═════ Records for this task ═════

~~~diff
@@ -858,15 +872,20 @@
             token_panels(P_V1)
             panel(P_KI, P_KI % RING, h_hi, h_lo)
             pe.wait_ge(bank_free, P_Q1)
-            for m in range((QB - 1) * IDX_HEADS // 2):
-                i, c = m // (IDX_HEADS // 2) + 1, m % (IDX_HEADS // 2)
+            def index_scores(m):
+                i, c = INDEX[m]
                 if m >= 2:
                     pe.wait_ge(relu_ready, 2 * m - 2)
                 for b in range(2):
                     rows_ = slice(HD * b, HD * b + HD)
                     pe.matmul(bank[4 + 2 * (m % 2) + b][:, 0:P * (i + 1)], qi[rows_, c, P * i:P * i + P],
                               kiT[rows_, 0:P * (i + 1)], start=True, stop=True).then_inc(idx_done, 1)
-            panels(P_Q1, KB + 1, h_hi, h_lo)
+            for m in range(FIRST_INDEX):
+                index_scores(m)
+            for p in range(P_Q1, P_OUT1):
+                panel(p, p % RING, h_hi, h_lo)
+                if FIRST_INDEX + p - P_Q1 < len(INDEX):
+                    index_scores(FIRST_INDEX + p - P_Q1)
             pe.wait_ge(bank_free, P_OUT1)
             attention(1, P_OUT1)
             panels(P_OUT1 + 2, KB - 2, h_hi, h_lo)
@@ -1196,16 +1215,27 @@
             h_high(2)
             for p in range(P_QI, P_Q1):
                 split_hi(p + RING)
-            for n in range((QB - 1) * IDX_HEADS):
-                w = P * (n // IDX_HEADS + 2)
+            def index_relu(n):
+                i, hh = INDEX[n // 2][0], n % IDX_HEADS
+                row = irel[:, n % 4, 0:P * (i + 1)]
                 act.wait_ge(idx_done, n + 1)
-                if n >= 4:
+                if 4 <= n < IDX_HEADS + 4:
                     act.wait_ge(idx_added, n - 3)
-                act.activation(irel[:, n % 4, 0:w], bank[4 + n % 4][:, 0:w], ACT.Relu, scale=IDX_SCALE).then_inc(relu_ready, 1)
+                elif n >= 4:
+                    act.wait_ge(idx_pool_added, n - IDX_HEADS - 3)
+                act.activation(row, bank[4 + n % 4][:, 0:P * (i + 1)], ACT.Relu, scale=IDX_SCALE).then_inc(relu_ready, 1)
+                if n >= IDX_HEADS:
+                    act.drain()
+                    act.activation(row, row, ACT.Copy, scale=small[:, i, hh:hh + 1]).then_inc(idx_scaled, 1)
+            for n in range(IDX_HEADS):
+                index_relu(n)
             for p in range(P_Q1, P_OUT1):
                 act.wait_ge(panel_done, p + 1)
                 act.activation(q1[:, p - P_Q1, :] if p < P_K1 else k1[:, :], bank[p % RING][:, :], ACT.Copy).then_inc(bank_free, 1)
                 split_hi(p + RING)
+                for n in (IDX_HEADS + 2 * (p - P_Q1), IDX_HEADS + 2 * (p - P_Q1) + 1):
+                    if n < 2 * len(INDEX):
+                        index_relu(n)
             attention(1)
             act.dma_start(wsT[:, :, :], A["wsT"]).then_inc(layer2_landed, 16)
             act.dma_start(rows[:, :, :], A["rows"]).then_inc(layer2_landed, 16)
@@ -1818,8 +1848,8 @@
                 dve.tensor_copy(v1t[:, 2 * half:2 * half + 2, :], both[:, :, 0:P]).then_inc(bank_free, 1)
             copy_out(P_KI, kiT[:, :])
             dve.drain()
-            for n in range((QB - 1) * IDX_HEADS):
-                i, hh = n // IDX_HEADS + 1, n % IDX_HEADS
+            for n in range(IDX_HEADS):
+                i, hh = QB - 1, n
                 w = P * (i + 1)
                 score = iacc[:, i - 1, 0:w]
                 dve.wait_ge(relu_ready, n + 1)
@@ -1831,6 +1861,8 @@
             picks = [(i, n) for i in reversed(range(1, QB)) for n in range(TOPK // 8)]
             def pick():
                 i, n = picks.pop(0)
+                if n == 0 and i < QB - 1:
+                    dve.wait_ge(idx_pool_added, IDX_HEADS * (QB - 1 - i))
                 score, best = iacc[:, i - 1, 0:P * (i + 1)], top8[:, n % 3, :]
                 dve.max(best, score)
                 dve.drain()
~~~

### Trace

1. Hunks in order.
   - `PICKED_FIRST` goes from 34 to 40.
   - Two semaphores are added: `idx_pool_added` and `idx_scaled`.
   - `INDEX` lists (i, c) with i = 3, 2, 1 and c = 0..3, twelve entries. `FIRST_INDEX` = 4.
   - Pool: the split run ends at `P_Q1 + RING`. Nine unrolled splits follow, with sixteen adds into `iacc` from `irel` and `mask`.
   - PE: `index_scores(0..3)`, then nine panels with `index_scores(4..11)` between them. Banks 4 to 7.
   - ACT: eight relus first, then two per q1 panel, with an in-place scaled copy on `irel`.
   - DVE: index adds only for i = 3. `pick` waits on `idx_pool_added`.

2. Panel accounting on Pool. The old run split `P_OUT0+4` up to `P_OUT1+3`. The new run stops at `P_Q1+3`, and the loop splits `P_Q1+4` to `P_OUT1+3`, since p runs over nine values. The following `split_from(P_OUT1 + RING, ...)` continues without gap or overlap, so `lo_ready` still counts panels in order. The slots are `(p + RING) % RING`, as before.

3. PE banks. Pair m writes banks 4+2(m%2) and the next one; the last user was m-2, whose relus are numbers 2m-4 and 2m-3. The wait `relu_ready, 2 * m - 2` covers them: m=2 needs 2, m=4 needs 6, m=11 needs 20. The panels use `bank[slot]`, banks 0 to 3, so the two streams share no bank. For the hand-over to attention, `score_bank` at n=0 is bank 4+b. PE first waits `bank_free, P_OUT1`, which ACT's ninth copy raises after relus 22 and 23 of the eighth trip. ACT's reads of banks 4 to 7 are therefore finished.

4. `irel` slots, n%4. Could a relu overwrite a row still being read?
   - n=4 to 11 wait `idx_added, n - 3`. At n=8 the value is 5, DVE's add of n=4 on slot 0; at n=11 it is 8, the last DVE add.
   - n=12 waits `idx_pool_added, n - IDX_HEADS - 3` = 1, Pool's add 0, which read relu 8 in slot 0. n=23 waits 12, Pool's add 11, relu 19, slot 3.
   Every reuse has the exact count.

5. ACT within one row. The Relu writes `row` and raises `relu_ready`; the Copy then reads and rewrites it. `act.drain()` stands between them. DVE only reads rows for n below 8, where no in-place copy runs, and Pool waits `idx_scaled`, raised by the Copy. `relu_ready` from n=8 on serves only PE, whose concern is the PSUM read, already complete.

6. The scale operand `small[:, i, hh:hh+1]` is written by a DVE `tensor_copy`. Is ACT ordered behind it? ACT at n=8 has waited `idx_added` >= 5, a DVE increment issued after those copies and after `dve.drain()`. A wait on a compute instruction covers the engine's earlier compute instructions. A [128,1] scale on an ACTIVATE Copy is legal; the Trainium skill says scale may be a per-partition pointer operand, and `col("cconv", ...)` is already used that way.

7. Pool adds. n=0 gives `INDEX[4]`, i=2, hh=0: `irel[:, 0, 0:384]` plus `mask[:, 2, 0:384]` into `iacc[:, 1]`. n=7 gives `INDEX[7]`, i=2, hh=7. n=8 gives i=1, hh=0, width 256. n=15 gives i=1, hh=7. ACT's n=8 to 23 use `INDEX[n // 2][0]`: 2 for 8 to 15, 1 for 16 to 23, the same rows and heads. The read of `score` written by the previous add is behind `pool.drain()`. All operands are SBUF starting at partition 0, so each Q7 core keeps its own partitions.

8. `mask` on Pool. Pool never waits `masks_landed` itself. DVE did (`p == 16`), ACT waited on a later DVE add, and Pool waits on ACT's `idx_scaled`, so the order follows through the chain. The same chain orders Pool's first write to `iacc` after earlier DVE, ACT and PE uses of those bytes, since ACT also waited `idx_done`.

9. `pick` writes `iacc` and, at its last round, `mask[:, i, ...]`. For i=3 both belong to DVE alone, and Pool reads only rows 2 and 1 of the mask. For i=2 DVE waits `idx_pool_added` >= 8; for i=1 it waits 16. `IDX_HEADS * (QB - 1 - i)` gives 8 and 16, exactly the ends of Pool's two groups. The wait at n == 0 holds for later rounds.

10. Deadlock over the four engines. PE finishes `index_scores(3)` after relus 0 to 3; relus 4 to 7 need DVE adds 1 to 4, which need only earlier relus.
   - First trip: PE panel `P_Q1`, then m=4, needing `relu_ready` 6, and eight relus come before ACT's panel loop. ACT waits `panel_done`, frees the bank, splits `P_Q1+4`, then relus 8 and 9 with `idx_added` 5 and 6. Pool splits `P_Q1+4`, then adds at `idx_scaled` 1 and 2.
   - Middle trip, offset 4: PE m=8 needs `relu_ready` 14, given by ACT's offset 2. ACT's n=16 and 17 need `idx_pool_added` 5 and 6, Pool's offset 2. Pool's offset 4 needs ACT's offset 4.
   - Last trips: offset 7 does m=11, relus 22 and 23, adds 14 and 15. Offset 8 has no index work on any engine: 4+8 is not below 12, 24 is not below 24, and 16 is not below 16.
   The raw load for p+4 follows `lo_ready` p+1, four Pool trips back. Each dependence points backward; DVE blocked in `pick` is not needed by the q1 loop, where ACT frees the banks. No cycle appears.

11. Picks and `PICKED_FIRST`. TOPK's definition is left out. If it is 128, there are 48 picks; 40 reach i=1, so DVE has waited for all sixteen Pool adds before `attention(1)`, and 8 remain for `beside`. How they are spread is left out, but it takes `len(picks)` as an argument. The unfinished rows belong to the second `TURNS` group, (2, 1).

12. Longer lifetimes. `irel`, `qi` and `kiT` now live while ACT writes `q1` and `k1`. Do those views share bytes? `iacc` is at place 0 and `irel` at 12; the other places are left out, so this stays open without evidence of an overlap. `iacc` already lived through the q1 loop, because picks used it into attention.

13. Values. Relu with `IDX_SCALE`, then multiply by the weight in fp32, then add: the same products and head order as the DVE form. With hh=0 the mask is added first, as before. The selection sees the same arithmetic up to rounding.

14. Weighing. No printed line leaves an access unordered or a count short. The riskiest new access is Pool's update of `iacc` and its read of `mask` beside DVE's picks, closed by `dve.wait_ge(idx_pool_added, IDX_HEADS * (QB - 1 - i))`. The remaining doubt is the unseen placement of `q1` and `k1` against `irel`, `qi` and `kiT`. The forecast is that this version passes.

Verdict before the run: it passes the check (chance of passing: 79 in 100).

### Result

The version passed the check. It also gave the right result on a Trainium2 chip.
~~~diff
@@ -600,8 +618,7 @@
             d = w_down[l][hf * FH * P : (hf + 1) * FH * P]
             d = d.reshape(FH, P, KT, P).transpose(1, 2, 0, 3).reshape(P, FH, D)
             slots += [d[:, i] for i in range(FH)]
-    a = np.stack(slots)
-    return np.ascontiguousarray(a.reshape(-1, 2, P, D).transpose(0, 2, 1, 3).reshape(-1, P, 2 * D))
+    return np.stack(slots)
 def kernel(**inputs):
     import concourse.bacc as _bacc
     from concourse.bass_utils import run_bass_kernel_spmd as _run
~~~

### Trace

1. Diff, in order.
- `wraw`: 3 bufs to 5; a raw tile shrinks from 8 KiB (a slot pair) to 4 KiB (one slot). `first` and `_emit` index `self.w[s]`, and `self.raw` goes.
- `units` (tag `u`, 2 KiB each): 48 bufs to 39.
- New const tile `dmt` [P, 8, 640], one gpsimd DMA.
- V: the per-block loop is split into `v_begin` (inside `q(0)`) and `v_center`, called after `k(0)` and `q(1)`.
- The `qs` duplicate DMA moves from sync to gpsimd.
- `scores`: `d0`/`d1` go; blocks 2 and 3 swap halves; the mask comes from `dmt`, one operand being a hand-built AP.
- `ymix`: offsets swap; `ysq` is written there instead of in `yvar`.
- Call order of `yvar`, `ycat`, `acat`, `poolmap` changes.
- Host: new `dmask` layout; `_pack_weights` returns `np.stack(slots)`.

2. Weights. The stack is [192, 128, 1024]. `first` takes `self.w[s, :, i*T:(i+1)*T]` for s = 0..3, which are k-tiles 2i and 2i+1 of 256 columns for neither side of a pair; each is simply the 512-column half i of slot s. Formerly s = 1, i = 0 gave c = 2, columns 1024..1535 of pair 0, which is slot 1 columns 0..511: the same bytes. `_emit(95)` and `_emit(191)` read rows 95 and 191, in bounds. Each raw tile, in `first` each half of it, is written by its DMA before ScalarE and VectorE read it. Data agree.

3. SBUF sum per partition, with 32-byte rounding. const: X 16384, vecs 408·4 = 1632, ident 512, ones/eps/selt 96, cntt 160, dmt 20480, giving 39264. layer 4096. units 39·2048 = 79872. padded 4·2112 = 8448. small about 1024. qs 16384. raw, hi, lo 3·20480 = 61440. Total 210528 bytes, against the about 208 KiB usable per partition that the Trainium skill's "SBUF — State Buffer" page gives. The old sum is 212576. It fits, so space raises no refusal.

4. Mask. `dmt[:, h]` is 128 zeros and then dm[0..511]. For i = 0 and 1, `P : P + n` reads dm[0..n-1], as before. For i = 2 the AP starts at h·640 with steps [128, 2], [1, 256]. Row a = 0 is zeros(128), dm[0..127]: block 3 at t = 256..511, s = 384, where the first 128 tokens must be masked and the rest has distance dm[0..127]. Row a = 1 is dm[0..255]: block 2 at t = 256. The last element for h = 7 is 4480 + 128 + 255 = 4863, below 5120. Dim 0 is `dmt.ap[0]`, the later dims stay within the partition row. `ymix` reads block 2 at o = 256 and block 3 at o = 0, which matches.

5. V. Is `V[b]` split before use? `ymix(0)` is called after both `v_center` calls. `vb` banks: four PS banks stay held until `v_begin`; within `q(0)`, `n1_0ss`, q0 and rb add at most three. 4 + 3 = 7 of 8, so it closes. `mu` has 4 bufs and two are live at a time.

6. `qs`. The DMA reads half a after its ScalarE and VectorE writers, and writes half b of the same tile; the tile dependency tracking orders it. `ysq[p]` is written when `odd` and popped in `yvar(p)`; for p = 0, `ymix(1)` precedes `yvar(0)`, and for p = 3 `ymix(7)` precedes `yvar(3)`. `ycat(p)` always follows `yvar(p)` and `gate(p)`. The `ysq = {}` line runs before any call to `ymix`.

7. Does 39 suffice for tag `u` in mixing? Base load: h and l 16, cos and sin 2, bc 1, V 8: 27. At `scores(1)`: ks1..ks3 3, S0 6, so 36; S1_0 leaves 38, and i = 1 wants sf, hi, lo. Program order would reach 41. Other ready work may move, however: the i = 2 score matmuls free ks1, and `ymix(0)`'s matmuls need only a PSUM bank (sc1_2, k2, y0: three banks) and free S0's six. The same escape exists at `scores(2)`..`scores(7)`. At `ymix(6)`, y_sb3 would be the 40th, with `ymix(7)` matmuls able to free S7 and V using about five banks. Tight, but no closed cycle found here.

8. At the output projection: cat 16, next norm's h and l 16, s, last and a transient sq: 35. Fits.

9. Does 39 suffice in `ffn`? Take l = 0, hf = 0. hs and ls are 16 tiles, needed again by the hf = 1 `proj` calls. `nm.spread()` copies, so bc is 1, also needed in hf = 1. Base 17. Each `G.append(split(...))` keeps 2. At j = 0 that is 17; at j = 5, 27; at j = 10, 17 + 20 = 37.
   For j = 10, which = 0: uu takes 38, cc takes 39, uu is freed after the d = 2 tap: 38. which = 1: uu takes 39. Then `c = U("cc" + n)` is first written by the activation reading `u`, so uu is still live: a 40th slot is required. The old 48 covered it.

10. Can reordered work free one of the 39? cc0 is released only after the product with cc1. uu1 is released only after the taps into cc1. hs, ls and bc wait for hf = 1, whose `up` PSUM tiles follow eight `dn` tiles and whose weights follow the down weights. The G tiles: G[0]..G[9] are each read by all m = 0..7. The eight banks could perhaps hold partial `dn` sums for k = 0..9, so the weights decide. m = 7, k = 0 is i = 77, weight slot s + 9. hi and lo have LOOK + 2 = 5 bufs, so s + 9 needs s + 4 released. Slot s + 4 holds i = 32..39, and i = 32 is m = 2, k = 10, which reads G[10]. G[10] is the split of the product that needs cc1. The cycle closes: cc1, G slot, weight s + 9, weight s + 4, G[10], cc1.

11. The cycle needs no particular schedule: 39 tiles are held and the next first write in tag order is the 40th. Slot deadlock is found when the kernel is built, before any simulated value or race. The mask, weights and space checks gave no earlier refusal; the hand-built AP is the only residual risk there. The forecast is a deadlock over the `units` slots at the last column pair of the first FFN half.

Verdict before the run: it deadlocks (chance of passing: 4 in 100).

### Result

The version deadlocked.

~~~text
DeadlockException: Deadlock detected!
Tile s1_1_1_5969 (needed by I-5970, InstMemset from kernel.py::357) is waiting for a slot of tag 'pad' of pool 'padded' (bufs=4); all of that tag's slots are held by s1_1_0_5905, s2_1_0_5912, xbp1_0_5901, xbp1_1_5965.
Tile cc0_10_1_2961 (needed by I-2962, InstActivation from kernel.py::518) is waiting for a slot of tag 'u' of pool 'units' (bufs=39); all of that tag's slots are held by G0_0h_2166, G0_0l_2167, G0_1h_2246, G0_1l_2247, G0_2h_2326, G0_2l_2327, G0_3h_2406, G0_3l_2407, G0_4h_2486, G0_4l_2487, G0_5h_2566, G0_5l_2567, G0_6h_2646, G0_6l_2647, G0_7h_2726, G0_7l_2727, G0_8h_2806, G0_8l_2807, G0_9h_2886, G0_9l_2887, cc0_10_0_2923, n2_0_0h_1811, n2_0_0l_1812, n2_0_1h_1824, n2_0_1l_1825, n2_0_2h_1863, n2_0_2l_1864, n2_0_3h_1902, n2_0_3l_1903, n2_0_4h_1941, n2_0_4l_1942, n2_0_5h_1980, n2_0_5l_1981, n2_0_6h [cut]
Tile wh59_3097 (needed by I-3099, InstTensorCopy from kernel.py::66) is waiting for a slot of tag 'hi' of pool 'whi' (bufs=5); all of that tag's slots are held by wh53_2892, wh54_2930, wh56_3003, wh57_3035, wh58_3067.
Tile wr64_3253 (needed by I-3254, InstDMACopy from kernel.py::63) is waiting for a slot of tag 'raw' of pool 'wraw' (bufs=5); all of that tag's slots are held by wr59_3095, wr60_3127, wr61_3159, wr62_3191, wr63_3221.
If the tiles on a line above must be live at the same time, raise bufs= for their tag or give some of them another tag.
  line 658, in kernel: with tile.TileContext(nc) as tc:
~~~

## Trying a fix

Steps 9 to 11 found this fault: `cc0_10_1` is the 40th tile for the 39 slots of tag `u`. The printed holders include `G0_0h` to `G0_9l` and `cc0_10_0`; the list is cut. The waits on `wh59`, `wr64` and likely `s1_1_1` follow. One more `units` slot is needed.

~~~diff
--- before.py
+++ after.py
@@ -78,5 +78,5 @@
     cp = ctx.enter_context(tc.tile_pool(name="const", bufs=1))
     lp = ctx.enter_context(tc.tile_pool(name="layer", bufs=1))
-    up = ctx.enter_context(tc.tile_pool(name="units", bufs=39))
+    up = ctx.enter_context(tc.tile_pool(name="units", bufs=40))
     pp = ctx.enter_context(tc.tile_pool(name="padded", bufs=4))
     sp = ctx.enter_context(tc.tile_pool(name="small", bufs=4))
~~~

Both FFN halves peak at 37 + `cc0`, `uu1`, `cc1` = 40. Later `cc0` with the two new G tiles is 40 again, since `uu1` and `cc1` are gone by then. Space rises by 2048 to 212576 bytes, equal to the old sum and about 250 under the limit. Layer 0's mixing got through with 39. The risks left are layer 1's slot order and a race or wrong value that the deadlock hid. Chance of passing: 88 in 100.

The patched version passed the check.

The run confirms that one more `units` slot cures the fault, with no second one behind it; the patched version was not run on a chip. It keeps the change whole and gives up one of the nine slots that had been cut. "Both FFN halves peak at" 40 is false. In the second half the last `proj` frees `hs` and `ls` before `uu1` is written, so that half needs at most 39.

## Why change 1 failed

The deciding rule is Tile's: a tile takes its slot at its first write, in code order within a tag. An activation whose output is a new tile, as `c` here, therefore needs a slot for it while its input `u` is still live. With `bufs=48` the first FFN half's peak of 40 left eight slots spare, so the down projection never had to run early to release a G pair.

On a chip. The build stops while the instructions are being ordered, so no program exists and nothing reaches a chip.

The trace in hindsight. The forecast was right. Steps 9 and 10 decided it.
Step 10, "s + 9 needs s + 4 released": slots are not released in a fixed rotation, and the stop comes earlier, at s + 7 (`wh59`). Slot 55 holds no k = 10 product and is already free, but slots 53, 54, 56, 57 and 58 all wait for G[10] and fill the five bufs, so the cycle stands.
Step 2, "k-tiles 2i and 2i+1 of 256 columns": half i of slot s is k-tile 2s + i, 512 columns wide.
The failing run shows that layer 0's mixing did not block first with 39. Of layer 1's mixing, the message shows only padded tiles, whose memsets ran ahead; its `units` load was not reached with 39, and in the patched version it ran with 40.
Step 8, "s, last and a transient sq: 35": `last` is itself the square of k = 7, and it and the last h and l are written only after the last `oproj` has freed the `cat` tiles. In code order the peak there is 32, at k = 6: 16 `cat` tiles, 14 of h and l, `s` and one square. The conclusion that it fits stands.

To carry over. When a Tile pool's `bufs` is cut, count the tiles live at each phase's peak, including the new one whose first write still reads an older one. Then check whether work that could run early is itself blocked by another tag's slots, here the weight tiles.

═════

__What the exercise asks__
Above are some lines. Repeat exactly, and only, those from the line that has "DeadlockException: Deadlock detected!" through the line that has "line 658, in".

__Exercise result__
DeadlockException: Deadlock detected!
Tile s1_1_1_5969 (needed by I-5970, InstMemset from kernel.py::357) is waiting for a slot of tag 'pad' of pool 'padded' (bufs=4); all of that tag's slots are held by s1_1_0_5905, s2_1_0_5912, xbp1_0_5901, xbp1_1_5965.
Tile cc0_10_1_2961 (needed by I-2962, InstActivation from kernel.py::518) is waiting for a slot of tag 'u' of pool 'units' (bufs=39); all of that tag's slots are held by G0_0h_2166, G0_0l_2167, G0_1h_2246, G0_1l_2247, G0_2h_2326, G0_2l_2327, G0_3h_2406, G0_3l_2407, G0_4h_2486, G0_4l_2487, G0_5h_2566, G0_5l_2567, G0_6h_2646, G0_6l_2647, G0_7h_2726, G0_7l_2727, G0_8h_2806, G0_8l_2807, G0_9h_2886, G0_9l_2887, cc0_10_0_2923, n2_0_0h_1811, n2_0_0l_1812, n2_0_1h_1824, n2_0_1l_1825, n2_0_2h_1863, n2_0_2l_1864, n2_0_3h_1902, n2_0_3l_1903, n2_0_4h_1941, n2_0_4l_1942, n2_0_5h_1980, n2_0_5l_1981, n2_0_6h [cut]
Tile wh59_3097 (needed by I-3099, InstTensorCopy from kernel.py::66) is waiting for a slot of tag 'hi' of pool 'whi' (bufs=5); all of that tag's slots are held by wh53_2892, wh54_2930, wh56_3003, wh57_3035, wh58_3067.
Tile wr64_3253 (needed by I-3254, InstDMACopy from kernel.py::63) is waiting for a slot of tag 'raw' of pool 'wraw' (bufs=5); all of that tag's slots are held by wr59_3095, wr60_3127, wr61_3159, wr62_3191, wr63_3221.
If the tiles on a line above must be live at the same time, raise bufs= for their tag or give some of them another tag.
  line 658, in kernel: with tile.TileContext(nc) as tc:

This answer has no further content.